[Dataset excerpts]
--*--
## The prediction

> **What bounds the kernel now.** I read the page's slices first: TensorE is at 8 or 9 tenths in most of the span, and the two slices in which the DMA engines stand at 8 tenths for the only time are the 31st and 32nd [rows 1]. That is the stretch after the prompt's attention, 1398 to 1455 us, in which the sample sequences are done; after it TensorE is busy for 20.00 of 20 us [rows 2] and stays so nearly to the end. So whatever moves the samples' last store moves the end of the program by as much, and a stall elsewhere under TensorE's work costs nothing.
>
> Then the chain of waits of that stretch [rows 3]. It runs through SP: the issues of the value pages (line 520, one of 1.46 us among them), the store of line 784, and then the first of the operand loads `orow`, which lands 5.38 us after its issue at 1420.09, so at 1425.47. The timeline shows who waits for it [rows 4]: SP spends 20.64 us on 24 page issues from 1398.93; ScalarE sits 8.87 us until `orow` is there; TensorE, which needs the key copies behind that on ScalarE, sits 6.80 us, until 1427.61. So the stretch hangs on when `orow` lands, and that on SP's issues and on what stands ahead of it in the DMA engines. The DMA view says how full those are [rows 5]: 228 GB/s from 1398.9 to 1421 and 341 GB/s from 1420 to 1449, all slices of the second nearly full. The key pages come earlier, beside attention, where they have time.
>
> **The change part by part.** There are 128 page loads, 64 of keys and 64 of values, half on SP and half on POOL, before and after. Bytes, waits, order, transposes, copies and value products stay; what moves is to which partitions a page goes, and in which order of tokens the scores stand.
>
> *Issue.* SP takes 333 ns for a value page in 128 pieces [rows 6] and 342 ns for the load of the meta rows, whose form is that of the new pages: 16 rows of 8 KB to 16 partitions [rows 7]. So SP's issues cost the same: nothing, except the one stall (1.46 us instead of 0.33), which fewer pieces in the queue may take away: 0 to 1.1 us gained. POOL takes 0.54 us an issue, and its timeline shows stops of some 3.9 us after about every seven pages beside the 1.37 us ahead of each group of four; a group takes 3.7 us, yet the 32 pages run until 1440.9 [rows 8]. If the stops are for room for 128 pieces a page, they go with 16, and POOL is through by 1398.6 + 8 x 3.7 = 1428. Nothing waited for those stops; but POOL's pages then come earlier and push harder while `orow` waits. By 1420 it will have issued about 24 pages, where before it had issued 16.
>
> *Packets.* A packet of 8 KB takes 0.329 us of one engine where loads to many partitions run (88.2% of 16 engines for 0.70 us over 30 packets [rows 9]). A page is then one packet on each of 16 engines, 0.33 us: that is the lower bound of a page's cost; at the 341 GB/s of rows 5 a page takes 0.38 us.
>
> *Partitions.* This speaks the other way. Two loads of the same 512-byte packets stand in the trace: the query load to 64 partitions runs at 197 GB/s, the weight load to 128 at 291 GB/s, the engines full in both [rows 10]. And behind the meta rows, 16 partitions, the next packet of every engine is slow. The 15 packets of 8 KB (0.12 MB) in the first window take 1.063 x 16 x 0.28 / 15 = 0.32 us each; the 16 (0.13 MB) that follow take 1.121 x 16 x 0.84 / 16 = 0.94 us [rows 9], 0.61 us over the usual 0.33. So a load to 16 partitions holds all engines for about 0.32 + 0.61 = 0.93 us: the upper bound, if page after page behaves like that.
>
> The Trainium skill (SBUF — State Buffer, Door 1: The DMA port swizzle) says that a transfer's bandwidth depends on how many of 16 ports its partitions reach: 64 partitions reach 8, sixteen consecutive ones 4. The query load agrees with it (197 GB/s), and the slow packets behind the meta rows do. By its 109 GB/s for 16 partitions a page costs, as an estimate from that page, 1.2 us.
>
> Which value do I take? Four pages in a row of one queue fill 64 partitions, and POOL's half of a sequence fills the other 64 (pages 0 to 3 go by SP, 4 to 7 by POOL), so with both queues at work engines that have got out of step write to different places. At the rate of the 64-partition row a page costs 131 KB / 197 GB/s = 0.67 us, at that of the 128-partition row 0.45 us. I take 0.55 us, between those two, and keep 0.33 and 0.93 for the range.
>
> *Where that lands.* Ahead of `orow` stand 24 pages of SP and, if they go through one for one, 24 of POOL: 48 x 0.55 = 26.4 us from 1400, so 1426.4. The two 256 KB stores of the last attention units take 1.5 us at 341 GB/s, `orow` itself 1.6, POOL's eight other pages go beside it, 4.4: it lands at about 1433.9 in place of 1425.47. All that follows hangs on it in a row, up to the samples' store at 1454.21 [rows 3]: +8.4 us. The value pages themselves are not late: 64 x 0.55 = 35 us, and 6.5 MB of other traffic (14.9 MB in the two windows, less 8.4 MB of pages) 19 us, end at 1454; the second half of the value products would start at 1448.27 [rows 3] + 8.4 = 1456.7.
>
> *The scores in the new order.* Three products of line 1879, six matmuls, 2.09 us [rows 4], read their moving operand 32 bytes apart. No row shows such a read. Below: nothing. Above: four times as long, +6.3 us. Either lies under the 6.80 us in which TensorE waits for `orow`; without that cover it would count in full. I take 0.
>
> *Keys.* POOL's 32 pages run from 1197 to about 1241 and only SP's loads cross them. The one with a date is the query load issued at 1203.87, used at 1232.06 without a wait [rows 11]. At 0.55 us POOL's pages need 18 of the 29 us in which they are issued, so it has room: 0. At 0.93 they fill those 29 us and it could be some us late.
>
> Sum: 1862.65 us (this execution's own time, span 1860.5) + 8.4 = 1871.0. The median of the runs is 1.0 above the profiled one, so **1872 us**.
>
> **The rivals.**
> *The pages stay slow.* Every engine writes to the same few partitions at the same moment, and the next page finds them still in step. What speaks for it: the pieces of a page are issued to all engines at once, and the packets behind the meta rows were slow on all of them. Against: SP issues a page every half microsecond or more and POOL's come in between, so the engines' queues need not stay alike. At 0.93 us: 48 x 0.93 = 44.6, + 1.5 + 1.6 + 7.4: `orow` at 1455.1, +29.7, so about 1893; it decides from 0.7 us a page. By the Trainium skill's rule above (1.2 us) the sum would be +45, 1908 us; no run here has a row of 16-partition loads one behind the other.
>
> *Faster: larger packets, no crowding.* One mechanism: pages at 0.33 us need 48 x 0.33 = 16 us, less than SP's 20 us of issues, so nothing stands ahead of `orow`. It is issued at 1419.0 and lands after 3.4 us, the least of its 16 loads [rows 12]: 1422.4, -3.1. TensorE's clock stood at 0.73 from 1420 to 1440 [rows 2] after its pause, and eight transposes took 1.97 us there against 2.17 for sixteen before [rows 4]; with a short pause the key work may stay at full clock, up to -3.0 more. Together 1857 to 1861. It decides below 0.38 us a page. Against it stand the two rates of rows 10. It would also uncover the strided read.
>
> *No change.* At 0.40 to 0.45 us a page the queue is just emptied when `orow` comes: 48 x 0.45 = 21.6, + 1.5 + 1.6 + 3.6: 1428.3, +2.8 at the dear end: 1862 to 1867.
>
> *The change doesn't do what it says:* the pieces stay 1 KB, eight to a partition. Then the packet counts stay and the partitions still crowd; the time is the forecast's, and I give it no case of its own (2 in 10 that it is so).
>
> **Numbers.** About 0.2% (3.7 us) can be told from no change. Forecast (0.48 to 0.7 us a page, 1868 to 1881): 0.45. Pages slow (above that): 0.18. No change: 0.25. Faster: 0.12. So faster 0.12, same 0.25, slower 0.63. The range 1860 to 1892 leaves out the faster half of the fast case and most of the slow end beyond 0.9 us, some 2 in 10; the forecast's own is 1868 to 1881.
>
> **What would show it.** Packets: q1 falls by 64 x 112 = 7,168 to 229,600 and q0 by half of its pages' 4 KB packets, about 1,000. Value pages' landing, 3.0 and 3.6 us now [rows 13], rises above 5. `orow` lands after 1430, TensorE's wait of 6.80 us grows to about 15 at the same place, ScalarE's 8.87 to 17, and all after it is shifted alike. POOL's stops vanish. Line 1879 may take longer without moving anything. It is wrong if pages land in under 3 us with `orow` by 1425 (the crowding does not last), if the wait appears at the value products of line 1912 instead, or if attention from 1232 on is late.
--*--
## Exercise aim
Collect the complete line wherever the string "samples" appears in the records.

## Task solution
> **What bounds the kernel now.** I read the page's slices first: TensorE is at 8 or 9 tenths in most of the span, and the two slices in which the DMA engines stand at 8 tenths for the only time are the 31st and 32nd [rows 1]. That is the stretch after the prompt's attention, 1398 to 1455 us, in which the sample sequences are done; after it TensorE is busy for 20.00 of 20 us [rows 2] and stays so nearly to the end. So whatever moves the samples' last store moves the end of the program by as much, and a stall elsewhere under TensorE's work costs nothing.
> *Where that lands.* Ahead of `orow` stand 24 pages of SP and, if they go through one for one, 24 of POOL: 48 x 0.55 = 26.4 us from 1400, so 1426.4. The two 256 KB stores of the last attention units take 1.5 us at 341 GB/s, `orow` itself 1.6, POOL's eight other pages go beside it, 4.4: it lands at about 1433.9 in place of 1425.47. All that follows hangs on it in a row, up to the samples' store at 1454.21 [rows 3]: +8.4 us. The value pages themselves are not late: 64 x 0.55 = 35 us, and 6.5 MB of other traffic (14.9 MB in the two windows, less 8.4 MB of pages) 19 us, end at 1454; the second half of the value products would start at 1448.27 [rows 3] + 8.4 = 1456.7.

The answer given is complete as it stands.